======== SOURCE DATA ========

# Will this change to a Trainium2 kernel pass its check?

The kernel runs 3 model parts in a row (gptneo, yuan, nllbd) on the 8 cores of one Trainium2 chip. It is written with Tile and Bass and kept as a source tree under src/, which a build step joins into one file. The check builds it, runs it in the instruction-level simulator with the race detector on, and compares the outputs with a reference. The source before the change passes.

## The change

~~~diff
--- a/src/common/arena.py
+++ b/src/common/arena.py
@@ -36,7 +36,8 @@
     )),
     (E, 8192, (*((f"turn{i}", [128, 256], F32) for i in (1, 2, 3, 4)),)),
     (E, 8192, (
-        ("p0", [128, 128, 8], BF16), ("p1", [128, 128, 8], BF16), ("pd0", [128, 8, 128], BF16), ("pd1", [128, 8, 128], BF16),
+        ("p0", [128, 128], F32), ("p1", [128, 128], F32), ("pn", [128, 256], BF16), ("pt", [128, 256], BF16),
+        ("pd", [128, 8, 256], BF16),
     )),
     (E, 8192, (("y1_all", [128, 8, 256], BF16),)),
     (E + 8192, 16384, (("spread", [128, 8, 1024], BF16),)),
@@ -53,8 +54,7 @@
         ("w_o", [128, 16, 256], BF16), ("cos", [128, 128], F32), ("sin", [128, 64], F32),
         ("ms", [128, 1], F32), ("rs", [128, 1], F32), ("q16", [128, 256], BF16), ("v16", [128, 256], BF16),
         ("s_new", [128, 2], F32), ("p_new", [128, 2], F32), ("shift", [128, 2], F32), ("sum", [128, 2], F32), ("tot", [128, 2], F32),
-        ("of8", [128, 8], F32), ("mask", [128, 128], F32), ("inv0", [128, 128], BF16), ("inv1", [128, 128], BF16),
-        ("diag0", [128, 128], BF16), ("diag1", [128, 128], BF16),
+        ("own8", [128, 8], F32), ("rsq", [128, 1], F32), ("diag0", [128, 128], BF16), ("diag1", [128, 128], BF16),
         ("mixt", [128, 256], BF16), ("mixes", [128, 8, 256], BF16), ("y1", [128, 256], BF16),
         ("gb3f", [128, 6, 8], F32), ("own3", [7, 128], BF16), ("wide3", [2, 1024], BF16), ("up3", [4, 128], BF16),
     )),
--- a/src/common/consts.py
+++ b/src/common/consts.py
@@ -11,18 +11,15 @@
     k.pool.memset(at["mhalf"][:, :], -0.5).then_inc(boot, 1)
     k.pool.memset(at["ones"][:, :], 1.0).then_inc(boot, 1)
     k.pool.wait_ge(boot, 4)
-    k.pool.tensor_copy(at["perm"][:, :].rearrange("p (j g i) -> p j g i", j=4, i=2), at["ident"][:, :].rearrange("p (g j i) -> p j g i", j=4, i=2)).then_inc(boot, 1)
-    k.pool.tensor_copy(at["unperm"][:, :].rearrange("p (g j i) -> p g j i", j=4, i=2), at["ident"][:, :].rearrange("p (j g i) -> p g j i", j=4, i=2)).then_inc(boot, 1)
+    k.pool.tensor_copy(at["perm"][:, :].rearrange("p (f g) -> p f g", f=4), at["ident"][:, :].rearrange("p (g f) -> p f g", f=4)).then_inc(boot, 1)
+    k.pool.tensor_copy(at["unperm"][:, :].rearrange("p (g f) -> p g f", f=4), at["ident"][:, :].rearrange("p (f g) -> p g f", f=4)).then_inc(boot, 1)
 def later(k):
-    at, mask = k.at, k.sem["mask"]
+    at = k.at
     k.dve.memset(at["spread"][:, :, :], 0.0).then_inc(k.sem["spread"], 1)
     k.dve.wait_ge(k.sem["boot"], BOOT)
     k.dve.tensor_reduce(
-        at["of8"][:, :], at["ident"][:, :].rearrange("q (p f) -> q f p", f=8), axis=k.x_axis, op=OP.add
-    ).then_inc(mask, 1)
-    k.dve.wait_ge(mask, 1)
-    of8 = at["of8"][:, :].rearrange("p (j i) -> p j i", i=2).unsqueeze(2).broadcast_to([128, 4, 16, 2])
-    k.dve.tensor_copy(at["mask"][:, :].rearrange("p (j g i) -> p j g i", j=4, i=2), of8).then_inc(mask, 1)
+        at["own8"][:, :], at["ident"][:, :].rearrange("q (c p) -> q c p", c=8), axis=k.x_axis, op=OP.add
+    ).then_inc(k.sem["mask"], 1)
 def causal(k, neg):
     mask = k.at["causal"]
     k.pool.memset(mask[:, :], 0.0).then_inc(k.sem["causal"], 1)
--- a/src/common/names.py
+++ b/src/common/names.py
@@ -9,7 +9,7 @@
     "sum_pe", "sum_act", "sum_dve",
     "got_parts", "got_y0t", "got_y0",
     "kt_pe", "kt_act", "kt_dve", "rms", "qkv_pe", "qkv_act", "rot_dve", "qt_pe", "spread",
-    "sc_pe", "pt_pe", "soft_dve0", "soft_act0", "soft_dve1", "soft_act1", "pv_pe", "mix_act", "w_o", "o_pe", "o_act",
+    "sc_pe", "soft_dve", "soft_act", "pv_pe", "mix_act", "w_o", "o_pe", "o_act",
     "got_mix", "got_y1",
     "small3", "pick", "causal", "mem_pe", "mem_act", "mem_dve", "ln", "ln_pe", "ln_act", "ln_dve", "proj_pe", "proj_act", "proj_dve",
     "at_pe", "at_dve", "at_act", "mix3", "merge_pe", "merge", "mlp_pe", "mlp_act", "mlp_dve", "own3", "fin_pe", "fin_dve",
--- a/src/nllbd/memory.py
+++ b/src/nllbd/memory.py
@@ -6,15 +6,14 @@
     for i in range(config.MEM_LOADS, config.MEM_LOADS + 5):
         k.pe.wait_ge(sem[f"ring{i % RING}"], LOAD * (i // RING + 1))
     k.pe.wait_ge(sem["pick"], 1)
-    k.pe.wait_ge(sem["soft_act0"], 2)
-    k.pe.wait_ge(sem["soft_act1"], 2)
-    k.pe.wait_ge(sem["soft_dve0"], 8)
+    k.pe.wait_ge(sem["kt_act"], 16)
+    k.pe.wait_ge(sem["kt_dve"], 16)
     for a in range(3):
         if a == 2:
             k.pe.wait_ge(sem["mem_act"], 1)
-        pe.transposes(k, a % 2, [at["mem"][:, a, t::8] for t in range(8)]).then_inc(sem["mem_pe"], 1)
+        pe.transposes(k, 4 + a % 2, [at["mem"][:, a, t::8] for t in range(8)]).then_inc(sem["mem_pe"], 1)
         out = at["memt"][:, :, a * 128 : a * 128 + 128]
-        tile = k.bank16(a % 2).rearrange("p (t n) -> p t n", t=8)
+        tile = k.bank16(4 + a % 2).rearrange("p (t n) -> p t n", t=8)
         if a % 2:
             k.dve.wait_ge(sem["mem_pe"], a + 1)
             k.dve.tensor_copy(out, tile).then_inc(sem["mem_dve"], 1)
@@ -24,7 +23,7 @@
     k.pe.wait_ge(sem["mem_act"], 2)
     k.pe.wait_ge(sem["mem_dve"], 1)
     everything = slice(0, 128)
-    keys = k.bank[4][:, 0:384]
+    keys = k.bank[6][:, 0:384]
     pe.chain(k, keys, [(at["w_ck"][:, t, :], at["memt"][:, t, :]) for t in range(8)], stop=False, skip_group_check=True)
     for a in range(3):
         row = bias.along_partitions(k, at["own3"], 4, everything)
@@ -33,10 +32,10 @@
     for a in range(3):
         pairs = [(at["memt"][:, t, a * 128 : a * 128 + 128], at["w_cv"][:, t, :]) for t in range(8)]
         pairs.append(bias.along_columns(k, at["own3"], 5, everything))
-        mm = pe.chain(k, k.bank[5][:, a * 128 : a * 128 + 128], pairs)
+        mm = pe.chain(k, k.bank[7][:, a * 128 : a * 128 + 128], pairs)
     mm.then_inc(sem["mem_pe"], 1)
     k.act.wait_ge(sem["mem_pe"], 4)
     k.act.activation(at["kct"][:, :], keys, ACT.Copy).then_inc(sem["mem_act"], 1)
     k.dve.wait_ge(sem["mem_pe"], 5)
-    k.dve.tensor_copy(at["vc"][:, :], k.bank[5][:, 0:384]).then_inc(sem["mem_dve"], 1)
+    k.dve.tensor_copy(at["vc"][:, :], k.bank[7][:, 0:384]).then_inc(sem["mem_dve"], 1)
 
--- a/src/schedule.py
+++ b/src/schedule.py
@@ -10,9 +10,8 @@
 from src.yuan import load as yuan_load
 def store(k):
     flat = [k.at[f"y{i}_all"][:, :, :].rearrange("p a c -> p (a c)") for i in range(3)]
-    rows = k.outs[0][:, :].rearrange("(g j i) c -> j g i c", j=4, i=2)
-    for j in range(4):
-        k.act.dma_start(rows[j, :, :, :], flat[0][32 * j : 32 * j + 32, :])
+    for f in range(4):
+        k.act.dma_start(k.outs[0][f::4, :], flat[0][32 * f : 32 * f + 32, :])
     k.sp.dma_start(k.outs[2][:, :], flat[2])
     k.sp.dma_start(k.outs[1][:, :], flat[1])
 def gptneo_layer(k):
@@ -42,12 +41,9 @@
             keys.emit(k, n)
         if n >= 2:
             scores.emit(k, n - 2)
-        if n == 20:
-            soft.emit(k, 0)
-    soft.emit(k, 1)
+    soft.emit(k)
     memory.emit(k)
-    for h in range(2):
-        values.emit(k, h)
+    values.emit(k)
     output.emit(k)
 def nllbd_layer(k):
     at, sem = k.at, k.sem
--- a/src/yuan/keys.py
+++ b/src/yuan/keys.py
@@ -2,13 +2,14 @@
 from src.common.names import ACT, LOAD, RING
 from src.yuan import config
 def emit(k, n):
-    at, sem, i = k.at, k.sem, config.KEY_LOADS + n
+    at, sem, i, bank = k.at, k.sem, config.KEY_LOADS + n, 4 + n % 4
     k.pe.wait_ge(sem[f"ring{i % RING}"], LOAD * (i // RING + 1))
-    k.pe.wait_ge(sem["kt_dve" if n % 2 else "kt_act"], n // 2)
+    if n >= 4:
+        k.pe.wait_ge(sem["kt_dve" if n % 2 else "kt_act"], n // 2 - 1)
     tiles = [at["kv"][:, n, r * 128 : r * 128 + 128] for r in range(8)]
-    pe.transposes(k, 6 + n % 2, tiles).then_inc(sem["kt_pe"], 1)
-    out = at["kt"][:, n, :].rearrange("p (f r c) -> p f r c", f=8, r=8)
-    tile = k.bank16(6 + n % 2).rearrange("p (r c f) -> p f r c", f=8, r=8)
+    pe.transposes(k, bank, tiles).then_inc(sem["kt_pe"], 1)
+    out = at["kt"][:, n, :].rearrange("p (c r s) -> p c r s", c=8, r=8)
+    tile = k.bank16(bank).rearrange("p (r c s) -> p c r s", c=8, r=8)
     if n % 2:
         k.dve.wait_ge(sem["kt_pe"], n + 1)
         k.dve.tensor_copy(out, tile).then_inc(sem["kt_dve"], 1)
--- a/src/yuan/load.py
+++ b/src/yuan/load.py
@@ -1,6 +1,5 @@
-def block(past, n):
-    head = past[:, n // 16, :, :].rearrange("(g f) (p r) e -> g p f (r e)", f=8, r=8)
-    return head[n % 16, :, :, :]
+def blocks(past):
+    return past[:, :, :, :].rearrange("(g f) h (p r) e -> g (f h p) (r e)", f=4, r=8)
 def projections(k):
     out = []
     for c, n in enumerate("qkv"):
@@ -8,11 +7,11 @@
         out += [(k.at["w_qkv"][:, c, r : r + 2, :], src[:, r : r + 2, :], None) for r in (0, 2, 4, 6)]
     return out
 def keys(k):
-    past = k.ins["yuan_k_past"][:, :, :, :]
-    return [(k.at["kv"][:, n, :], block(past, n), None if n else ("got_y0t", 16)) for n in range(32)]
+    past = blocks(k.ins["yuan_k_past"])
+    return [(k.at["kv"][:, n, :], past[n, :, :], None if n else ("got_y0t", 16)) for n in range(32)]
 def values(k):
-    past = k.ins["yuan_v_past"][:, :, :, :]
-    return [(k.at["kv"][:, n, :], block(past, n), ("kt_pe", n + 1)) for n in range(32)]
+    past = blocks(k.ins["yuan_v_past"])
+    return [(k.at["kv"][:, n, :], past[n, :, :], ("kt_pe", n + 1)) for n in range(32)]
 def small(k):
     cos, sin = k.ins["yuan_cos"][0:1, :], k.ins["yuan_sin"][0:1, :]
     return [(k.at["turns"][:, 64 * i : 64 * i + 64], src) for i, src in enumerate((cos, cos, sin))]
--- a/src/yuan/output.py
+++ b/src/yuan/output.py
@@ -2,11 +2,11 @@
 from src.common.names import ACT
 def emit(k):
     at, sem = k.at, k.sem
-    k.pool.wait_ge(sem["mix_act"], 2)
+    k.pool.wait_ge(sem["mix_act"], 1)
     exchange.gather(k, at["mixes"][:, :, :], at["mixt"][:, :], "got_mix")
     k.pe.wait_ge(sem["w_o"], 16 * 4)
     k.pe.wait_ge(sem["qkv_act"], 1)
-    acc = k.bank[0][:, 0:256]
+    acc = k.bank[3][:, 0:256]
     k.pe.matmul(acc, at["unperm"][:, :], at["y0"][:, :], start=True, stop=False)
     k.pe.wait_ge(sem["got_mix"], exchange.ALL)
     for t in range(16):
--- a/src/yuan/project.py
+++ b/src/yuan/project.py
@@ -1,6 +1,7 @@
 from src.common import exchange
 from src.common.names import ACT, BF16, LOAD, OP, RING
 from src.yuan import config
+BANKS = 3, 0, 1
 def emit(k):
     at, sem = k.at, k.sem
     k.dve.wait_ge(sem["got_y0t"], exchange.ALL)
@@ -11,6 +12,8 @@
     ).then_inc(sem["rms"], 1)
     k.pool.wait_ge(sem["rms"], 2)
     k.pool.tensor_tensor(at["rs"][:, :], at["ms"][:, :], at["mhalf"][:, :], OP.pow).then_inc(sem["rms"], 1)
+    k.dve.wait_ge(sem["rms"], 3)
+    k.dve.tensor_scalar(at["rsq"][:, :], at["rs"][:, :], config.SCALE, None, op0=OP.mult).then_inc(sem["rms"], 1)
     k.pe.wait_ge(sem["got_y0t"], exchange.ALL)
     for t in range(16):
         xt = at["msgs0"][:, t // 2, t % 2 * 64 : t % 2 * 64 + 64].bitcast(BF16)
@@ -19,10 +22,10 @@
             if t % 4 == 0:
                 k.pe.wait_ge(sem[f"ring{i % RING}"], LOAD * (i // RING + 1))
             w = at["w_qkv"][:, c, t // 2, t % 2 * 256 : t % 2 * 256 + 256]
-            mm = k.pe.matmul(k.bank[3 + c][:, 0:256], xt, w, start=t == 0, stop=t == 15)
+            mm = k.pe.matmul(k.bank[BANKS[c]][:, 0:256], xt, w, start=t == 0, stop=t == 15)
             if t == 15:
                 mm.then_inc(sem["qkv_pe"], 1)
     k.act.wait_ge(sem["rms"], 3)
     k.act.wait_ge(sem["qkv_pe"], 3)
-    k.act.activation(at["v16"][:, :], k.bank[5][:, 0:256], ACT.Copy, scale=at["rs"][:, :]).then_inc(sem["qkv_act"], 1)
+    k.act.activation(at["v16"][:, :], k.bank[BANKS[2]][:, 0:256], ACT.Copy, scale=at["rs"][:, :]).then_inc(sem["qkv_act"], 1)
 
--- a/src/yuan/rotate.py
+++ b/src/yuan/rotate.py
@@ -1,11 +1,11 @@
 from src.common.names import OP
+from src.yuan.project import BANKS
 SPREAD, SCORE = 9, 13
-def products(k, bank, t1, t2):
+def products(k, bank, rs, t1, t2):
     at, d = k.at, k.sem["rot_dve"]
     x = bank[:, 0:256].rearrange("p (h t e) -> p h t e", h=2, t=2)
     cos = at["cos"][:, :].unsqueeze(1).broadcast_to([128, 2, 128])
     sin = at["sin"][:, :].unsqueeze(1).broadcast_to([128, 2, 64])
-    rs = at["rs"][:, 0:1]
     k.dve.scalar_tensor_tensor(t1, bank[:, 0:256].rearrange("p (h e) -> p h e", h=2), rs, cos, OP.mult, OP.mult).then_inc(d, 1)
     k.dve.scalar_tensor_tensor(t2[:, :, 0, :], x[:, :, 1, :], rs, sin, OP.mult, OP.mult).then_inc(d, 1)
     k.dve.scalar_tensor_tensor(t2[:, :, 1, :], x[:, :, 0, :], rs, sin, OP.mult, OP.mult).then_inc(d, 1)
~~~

========

If a line in the data above includes the string "from", copy it.

 from src.yuan import load as yuan_load
 from src.common.names import ACT, LOAD, RING
 from src.yuan import config
 from src.common.names import ACT
 from src.common import exchange
 from src.common.names import ACT, BF16, LOAD, OP, RING
 from src.yuan import config
 from src.common.names import OP
+from src.yuan.project import BANKS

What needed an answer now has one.